Source records:
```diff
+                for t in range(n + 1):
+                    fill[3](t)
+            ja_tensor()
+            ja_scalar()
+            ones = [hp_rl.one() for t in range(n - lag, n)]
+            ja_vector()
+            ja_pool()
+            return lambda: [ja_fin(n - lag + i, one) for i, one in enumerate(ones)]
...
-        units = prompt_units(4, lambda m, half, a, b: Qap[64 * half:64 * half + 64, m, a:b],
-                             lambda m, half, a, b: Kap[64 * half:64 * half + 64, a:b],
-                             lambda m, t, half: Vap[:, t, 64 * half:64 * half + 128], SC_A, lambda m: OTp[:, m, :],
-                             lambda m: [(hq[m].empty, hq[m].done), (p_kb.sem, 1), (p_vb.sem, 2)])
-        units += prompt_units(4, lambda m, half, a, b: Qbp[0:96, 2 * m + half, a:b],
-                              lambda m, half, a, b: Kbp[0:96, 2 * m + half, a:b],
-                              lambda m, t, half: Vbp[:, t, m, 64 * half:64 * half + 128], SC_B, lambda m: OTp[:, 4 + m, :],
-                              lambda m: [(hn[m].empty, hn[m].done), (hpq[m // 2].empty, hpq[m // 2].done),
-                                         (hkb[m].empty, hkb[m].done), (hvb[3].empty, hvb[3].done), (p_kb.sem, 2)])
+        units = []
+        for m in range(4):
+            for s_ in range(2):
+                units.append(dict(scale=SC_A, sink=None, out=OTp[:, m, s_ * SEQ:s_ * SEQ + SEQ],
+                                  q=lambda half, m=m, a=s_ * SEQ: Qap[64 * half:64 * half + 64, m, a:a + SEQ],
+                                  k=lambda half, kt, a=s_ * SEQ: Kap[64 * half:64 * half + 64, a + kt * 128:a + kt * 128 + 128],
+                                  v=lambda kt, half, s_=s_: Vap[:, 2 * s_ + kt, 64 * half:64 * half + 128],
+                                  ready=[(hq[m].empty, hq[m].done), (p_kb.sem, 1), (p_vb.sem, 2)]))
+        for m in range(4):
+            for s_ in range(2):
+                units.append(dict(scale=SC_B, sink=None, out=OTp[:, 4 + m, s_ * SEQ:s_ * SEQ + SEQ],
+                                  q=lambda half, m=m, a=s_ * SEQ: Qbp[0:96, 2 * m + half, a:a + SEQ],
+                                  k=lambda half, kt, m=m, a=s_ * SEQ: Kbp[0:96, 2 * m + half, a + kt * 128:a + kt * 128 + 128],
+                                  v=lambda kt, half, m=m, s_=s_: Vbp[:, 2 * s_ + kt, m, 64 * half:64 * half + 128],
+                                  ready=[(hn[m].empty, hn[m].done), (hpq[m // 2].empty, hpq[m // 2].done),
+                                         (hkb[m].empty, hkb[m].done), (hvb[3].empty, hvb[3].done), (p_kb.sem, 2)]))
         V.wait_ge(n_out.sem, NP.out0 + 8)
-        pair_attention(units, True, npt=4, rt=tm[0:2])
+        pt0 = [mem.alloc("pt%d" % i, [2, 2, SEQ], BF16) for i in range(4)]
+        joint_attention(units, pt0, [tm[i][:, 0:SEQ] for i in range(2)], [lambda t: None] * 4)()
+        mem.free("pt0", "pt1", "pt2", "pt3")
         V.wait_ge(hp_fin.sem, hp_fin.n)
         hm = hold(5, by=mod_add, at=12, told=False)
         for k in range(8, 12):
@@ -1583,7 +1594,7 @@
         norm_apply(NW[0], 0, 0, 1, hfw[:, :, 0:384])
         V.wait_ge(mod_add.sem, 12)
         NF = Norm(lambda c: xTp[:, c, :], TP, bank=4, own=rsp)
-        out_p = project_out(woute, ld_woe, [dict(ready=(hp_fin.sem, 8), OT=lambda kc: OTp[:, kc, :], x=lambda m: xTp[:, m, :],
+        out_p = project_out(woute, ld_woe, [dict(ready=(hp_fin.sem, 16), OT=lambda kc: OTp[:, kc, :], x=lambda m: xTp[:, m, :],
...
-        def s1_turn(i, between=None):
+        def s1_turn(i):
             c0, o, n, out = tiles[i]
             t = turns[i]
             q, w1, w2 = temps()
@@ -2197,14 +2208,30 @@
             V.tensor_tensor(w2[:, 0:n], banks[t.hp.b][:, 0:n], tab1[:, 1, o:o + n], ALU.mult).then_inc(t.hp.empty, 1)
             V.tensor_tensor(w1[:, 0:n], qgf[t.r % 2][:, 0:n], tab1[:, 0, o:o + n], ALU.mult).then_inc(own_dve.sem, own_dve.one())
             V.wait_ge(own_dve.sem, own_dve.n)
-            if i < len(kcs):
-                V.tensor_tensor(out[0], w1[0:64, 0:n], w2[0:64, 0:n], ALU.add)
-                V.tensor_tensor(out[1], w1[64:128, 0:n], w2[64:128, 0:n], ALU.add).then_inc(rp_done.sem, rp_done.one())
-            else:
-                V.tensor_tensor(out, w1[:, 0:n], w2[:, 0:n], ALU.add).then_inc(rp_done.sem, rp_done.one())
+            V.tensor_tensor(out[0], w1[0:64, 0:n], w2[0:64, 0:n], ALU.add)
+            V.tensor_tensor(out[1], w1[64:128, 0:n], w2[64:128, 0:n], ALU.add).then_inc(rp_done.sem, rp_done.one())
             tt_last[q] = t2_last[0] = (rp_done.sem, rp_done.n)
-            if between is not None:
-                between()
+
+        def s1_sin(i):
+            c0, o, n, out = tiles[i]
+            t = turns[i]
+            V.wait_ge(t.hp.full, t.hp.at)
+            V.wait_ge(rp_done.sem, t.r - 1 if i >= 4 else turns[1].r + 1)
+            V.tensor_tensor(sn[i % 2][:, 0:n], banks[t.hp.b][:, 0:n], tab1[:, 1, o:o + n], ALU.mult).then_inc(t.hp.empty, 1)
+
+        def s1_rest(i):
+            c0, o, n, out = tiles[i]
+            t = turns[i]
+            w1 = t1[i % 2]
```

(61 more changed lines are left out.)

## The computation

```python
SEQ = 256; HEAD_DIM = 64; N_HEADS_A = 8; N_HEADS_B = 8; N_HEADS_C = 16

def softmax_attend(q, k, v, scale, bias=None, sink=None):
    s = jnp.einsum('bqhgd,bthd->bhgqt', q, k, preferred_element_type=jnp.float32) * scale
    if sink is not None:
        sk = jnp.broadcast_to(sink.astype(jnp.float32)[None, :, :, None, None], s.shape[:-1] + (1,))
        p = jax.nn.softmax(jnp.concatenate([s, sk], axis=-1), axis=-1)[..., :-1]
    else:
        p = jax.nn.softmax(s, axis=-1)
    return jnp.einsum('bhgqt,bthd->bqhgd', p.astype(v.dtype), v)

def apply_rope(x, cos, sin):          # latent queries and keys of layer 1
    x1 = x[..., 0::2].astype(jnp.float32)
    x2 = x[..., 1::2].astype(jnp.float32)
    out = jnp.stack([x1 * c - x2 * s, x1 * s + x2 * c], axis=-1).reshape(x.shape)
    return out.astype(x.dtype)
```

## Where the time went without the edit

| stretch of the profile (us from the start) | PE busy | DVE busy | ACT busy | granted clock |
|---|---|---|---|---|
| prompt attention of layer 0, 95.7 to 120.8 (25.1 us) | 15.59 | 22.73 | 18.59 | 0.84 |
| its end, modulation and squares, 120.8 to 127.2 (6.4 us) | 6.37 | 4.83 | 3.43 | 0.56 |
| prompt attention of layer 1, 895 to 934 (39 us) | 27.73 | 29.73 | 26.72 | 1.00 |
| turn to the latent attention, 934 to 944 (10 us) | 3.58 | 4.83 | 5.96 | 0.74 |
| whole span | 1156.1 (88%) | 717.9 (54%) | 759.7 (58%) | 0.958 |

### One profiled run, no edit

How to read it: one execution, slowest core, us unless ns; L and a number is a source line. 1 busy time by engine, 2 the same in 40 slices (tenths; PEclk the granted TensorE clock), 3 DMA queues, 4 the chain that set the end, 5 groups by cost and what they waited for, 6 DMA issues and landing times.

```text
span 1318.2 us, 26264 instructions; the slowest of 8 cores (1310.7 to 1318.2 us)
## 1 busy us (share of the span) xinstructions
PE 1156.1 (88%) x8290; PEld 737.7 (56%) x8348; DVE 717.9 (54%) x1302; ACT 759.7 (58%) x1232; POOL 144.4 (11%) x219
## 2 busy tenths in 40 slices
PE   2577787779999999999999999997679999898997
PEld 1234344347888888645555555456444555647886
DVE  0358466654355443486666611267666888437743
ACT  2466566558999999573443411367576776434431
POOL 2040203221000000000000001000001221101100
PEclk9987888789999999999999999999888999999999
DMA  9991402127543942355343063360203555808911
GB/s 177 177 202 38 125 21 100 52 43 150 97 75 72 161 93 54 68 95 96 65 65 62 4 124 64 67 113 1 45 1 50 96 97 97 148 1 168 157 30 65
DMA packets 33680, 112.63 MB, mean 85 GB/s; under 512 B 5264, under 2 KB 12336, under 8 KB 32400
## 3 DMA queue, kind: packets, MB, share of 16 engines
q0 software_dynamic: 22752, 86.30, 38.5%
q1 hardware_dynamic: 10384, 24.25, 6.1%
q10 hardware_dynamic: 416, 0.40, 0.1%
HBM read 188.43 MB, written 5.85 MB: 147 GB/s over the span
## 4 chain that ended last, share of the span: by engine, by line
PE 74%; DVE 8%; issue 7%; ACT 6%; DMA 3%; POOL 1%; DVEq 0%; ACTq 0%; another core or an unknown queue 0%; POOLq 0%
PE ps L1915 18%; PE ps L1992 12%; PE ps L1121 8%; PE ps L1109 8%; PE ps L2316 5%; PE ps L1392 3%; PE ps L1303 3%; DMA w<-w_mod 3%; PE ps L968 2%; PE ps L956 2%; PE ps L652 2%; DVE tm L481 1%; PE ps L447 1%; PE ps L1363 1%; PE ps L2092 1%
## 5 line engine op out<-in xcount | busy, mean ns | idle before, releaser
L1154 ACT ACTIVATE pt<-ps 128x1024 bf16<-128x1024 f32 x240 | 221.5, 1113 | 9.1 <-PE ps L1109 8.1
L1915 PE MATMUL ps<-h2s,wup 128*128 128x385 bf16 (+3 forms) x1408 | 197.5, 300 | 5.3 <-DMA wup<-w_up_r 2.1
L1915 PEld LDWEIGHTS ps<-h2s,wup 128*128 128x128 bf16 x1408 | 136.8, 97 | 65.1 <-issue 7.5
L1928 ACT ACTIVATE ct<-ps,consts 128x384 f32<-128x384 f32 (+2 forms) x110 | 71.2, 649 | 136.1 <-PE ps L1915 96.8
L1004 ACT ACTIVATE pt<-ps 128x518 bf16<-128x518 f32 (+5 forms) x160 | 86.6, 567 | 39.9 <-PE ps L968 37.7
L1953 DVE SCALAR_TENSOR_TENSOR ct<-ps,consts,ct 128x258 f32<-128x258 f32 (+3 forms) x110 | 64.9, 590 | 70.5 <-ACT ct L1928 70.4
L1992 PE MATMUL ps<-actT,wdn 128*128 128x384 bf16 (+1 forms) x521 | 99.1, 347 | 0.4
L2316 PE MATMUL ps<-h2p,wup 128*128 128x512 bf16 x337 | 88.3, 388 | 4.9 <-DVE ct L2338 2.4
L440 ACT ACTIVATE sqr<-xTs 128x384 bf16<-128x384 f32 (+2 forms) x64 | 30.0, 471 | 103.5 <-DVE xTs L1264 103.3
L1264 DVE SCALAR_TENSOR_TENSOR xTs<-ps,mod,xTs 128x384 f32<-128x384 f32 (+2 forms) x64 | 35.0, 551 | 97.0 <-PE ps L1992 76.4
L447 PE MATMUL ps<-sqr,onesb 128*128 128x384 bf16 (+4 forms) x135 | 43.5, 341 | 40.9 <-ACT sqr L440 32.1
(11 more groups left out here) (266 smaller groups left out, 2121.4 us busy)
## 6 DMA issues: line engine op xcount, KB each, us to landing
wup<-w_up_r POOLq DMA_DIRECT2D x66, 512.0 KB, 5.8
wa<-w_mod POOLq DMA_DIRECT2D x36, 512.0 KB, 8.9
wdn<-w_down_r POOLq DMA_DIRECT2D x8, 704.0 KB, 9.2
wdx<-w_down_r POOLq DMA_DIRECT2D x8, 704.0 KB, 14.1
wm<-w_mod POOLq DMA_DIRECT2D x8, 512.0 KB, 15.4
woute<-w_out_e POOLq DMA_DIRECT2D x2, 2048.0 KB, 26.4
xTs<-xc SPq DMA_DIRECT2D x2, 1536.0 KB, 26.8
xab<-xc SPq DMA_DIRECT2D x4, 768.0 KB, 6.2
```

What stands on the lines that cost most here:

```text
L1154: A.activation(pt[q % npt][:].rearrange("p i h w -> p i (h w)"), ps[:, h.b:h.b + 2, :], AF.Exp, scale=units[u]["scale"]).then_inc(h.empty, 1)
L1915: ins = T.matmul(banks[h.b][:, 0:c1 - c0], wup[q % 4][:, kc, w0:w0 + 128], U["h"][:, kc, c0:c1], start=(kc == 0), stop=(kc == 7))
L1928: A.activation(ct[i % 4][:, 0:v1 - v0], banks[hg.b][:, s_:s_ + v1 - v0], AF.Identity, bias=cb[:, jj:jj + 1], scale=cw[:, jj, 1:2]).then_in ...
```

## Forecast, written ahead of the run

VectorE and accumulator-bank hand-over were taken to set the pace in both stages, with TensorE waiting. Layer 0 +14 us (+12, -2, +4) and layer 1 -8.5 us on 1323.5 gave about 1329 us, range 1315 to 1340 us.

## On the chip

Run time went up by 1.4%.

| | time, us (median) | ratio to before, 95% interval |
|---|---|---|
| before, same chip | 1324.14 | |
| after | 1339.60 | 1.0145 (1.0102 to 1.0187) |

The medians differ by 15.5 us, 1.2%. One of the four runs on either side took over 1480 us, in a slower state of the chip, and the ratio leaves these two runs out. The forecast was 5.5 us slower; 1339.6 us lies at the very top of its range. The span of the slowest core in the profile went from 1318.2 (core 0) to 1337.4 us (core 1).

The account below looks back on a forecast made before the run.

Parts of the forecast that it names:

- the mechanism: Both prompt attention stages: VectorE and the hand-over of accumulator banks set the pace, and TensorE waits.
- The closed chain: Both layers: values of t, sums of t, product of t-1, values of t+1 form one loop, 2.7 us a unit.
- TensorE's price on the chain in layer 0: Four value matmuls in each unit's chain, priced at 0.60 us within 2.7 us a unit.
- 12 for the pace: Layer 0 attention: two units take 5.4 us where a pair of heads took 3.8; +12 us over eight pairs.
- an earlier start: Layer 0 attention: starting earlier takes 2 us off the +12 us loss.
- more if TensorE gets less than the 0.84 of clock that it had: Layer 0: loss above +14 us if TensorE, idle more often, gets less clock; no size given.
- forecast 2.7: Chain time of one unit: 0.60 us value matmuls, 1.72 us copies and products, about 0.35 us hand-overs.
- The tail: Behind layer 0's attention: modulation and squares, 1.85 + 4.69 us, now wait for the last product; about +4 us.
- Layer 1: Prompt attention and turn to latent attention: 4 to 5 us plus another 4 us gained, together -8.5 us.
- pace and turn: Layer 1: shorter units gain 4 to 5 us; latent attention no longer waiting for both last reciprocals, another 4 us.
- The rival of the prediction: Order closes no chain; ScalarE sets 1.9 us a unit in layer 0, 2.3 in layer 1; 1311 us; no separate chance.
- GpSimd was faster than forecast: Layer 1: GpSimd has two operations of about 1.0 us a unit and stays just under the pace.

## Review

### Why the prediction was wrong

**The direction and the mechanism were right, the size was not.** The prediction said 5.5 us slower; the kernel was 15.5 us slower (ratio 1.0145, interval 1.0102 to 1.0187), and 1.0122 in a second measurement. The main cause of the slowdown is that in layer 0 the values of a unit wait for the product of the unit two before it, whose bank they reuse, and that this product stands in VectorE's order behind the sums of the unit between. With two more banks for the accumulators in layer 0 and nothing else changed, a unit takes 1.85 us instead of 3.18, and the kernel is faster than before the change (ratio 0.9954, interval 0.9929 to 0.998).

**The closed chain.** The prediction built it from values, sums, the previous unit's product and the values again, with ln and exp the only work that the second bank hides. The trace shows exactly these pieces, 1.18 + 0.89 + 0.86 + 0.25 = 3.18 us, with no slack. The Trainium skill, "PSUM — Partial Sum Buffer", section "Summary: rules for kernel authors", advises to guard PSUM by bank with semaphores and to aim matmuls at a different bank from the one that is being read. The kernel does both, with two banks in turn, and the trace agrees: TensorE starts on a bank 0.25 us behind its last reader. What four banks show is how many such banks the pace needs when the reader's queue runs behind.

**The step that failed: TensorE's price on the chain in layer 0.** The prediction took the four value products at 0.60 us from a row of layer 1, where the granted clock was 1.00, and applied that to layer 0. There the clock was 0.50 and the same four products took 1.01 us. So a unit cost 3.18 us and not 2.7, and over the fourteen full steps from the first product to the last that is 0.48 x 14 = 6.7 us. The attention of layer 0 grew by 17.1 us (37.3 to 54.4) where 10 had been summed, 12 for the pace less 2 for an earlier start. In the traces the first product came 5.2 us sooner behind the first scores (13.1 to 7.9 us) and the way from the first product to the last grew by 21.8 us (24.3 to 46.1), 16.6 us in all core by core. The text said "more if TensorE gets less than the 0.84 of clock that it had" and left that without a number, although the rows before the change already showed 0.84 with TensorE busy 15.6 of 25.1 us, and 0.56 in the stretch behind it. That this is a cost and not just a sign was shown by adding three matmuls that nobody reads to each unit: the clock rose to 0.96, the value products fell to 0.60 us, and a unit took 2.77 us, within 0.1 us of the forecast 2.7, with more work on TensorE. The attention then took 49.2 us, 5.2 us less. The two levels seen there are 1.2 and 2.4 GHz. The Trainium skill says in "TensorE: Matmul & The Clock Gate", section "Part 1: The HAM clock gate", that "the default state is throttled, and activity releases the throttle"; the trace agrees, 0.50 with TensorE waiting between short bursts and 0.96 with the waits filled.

## Exercise goal
Filter the entries down to the lines with the word "loss" in them, and copy those lines.

## Worked solution
- an earlier start: Layer 0 attention: starting earlier takes 2 us off the +12 us loss.
- more if TensorE gets less than the 0.84 of clock that it had: Layer 0: loss above +14 us if TensorE, idle more often, gets less clock; no size given.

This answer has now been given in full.